## Problem to work on
Copy each line of the data below in which the word "chain" can be found.

=== Begin Enclosure ===

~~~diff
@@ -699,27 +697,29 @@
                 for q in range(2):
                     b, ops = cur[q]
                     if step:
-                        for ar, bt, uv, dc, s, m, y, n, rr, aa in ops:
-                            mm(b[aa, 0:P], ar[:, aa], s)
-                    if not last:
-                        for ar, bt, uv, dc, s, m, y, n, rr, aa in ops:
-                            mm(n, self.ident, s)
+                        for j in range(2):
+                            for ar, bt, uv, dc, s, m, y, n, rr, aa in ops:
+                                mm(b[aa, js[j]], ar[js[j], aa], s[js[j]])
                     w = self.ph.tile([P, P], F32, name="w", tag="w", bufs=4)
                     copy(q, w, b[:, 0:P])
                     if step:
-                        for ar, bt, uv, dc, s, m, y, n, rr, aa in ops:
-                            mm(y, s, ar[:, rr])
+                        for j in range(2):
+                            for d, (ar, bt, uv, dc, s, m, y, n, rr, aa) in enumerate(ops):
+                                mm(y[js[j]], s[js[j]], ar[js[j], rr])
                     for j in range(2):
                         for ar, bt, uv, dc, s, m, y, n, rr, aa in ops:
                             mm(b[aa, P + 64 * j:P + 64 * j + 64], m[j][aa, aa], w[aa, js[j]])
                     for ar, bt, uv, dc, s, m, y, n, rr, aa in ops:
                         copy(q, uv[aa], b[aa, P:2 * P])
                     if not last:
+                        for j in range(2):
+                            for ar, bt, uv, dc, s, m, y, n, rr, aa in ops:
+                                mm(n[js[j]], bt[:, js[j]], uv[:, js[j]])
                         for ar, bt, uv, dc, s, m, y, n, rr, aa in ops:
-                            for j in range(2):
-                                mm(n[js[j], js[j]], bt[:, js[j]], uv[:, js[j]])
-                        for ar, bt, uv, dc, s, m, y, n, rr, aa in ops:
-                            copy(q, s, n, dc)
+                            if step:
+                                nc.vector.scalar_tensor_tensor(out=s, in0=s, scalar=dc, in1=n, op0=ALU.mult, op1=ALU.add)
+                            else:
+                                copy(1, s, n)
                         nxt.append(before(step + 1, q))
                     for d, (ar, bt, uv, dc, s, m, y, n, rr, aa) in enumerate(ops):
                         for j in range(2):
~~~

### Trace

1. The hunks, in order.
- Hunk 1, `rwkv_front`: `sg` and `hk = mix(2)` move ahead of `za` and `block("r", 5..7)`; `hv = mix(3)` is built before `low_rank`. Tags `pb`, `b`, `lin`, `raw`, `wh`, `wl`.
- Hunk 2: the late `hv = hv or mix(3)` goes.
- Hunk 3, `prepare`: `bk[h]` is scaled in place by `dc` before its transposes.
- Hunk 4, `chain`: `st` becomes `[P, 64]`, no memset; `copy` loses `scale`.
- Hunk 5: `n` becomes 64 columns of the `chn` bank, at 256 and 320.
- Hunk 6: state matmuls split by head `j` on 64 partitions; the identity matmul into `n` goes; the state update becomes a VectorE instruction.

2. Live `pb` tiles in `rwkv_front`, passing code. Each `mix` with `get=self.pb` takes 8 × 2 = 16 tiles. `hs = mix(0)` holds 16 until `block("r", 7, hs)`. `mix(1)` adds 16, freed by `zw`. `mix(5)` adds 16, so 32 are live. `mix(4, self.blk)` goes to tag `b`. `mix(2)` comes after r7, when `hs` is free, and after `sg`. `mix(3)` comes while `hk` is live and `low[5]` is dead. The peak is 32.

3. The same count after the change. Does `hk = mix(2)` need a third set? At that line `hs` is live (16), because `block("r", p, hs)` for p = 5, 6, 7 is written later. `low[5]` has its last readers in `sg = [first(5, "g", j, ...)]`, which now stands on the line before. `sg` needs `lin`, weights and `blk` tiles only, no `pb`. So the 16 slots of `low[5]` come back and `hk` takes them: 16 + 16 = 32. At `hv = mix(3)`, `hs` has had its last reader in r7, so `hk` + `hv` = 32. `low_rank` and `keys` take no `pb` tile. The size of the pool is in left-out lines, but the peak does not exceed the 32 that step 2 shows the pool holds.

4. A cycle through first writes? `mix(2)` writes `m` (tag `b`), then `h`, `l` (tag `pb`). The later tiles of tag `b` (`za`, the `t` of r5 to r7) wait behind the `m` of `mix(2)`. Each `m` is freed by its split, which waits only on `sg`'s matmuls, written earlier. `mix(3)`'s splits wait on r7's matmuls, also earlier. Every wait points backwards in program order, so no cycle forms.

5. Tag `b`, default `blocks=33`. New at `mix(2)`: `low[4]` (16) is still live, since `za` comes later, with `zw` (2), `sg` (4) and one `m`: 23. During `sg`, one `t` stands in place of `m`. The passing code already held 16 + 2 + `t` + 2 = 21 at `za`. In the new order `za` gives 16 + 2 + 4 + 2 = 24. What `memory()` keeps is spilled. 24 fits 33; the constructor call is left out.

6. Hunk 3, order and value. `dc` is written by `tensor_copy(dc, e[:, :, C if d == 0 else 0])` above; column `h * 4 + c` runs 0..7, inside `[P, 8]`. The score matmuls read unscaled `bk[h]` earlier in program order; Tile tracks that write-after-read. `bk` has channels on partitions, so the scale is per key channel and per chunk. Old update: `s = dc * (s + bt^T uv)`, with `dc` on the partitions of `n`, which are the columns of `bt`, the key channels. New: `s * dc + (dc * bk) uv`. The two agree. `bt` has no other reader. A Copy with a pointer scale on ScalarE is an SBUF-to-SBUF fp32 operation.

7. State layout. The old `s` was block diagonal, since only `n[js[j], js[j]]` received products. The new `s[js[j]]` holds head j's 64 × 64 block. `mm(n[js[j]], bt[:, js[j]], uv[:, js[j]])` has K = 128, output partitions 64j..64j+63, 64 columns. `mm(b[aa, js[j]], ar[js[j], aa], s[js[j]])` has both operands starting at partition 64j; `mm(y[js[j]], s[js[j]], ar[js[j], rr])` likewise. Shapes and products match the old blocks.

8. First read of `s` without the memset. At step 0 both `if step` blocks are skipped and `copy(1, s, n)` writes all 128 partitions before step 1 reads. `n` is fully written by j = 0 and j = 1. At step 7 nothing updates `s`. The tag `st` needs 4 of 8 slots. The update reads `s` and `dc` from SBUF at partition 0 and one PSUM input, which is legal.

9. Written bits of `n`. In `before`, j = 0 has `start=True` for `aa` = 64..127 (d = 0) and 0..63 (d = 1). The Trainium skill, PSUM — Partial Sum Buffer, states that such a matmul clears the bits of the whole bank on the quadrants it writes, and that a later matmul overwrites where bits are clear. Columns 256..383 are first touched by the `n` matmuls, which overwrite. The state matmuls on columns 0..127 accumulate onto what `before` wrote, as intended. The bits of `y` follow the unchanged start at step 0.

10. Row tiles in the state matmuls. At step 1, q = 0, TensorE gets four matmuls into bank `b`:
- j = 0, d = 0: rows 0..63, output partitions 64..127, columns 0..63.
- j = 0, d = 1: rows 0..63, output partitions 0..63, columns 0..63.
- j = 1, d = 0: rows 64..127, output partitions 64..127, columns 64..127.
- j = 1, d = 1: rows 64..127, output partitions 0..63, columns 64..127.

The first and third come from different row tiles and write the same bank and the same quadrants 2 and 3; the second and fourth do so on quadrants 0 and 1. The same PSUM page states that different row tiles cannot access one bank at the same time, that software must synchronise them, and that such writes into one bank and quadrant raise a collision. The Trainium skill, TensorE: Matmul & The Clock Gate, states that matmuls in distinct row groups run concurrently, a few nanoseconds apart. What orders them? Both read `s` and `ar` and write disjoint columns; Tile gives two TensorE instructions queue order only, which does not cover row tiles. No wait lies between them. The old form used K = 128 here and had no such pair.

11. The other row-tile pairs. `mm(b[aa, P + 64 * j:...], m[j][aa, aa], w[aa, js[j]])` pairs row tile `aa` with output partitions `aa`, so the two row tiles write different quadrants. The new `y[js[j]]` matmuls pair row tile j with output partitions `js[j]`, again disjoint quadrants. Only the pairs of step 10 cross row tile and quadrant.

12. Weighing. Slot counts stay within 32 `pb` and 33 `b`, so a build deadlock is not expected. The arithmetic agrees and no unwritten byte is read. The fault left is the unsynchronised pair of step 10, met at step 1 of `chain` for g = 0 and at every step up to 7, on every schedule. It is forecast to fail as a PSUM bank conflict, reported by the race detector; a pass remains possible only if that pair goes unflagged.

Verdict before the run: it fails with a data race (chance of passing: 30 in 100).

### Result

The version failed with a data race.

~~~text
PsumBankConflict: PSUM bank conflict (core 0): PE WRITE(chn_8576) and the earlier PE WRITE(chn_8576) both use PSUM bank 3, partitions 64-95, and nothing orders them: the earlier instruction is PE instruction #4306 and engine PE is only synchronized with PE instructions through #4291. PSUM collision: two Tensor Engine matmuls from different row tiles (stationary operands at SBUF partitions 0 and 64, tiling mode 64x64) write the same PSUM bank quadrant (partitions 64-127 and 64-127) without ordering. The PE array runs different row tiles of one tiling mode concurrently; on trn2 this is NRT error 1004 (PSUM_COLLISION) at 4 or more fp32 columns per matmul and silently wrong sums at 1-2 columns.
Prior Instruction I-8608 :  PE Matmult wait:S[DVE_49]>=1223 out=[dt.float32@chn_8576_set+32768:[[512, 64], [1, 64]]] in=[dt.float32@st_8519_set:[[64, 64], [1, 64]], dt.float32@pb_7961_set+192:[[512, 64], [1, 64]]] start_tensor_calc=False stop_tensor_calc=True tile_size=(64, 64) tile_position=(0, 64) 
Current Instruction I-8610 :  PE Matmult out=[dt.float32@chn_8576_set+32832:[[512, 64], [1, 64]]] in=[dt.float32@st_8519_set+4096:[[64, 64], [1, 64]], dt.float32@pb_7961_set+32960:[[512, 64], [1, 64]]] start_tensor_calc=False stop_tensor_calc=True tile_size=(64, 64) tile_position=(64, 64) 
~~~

=== End Enclosure ===

## Solution below
- Hunk 4, `chain`: `st` becomes `[P, 64]`, no memset; `copy` loses `scale`.
12. Weighing. Slot counts stay within 32 `pb` and 33 `b`, so a build deadlock is not expected. The arithmetic agrees and no unwritten byte is read. The fault left is the unsynchronised pair of step 10, met at step 1 of `chain` for g = 0 and at every step up to 7, on every schedule. It is forecast to fail as a PSUM bank conflict, reported by the race detector; a pass remains possible only if that pair goes unflagged.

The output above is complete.